#### What you have to do:
The response must contain each line of the material that holds "store".
※ ※ ※
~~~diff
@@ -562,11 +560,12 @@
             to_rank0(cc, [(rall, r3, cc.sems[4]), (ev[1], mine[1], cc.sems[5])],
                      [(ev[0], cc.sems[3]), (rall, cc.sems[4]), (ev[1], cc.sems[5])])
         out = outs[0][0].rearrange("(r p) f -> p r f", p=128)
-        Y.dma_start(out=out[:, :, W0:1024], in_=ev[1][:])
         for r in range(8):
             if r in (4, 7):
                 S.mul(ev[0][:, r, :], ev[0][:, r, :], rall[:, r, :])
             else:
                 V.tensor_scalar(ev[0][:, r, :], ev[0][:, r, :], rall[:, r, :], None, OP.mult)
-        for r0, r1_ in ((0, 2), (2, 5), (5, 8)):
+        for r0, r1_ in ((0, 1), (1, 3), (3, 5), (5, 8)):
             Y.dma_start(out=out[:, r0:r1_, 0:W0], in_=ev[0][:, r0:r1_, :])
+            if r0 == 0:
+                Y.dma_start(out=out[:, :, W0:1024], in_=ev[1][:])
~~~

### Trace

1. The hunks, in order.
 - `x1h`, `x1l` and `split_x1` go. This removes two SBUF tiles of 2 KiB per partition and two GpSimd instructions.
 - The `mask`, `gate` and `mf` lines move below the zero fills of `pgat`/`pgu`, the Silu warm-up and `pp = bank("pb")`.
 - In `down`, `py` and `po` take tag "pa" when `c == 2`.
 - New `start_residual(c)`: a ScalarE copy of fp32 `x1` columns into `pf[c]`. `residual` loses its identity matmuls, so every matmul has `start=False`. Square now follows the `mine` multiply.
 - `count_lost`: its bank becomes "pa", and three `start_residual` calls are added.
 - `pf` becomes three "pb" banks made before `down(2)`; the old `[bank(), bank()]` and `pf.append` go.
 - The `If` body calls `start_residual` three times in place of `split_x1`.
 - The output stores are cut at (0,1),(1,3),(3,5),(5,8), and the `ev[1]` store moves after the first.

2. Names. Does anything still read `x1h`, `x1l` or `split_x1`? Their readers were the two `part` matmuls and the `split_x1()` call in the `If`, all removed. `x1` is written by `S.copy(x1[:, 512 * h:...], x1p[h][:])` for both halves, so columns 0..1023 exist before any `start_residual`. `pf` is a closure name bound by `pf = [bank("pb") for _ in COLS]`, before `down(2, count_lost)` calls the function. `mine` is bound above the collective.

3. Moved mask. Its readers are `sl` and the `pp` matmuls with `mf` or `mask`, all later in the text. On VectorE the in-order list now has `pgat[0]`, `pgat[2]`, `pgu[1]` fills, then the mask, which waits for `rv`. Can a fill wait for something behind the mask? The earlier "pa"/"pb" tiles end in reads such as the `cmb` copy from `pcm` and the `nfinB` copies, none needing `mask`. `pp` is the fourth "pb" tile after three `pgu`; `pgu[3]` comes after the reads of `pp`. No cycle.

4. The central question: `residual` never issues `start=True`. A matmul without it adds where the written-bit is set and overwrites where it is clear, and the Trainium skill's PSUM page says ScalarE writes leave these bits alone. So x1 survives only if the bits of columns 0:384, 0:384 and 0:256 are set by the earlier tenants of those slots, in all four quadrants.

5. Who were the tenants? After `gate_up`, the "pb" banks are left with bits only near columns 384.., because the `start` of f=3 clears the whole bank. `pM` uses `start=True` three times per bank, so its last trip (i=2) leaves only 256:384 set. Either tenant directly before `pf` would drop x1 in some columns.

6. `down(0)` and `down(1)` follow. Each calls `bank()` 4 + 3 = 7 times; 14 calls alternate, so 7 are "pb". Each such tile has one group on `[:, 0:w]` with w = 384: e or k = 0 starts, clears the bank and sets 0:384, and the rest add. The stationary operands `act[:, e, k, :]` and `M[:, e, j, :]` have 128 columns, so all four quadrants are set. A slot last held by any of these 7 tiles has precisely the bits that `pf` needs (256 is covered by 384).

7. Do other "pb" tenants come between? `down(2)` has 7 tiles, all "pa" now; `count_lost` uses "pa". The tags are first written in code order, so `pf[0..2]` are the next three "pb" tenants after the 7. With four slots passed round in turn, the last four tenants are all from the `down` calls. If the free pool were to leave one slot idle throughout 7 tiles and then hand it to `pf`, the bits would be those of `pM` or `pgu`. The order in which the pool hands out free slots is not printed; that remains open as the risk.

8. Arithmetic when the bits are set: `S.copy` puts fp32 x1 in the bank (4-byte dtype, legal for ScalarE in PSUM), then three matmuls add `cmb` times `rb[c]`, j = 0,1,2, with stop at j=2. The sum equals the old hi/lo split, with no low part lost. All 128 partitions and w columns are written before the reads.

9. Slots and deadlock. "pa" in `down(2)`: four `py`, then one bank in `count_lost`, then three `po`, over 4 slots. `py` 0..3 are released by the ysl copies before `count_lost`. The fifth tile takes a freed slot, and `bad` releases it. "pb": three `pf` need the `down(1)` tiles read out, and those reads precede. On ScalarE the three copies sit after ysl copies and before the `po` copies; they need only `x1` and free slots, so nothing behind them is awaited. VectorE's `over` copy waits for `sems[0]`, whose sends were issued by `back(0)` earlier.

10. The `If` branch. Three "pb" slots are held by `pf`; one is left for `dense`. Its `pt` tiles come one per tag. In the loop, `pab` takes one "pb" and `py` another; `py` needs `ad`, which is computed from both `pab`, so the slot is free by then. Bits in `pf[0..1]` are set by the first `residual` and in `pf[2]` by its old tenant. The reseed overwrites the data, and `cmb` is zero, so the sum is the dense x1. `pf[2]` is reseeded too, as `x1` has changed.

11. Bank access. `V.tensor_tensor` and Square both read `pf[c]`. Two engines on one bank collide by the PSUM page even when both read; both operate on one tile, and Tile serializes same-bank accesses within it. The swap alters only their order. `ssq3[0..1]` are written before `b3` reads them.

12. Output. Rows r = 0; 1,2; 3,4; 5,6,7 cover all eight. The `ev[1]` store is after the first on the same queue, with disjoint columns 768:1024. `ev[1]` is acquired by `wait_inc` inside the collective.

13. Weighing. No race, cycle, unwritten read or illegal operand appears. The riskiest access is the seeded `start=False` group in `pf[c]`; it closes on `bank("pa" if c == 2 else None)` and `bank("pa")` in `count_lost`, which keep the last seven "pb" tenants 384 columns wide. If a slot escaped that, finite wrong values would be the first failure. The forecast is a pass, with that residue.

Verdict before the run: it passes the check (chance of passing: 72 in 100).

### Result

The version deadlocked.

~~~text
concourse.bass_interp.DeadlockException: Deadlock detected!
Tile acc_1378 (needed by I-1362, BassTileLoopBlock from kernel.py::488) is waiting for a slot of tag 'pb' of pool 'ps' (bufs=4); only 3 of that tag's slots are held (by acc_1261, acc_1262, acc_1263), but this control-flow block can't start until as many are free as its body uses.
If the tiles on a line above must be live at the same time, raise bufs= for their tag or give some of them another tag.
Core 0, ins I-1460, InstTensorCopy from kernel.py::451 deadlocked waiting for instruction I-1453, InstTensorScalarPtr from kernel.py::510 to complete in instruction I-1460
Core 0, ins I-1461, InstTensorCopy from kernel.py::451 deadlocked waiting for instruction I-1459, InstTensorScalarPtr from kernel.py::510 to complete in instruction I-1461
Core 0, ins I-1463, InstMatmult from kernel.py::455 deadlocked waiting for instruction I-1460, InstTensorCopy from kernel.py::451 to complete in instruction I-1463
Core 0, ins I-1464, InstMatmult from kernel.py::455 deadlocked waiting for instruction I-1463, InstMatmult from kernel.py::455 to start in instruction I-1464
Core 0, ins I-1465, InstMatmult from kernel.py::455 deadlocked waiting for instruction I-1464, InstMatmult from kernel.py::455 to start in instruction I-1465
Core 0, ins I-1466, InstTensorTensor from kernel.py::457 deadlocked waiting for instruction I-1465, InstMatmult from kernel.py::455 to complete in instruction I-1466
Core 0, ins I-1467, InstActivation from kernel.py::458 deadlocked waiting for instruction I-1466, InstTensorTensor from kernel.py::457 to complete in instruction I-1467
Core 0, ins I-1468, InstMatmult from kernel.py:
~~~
※ ※ ※
#### Expected answer:
 - The output stores are cut at (0,1),(1,3),(3,5),(5,8), and the `ev[1]` store moves after the first.
12. Output. Rows r = 0; 1,2; 3,4; 5,6,7 cover all eight. The `ev[1]` store is after the first on the same queue, with disjoint columns 768:1024. `ev[1]` is acquired by `wait_inc` inside the collective.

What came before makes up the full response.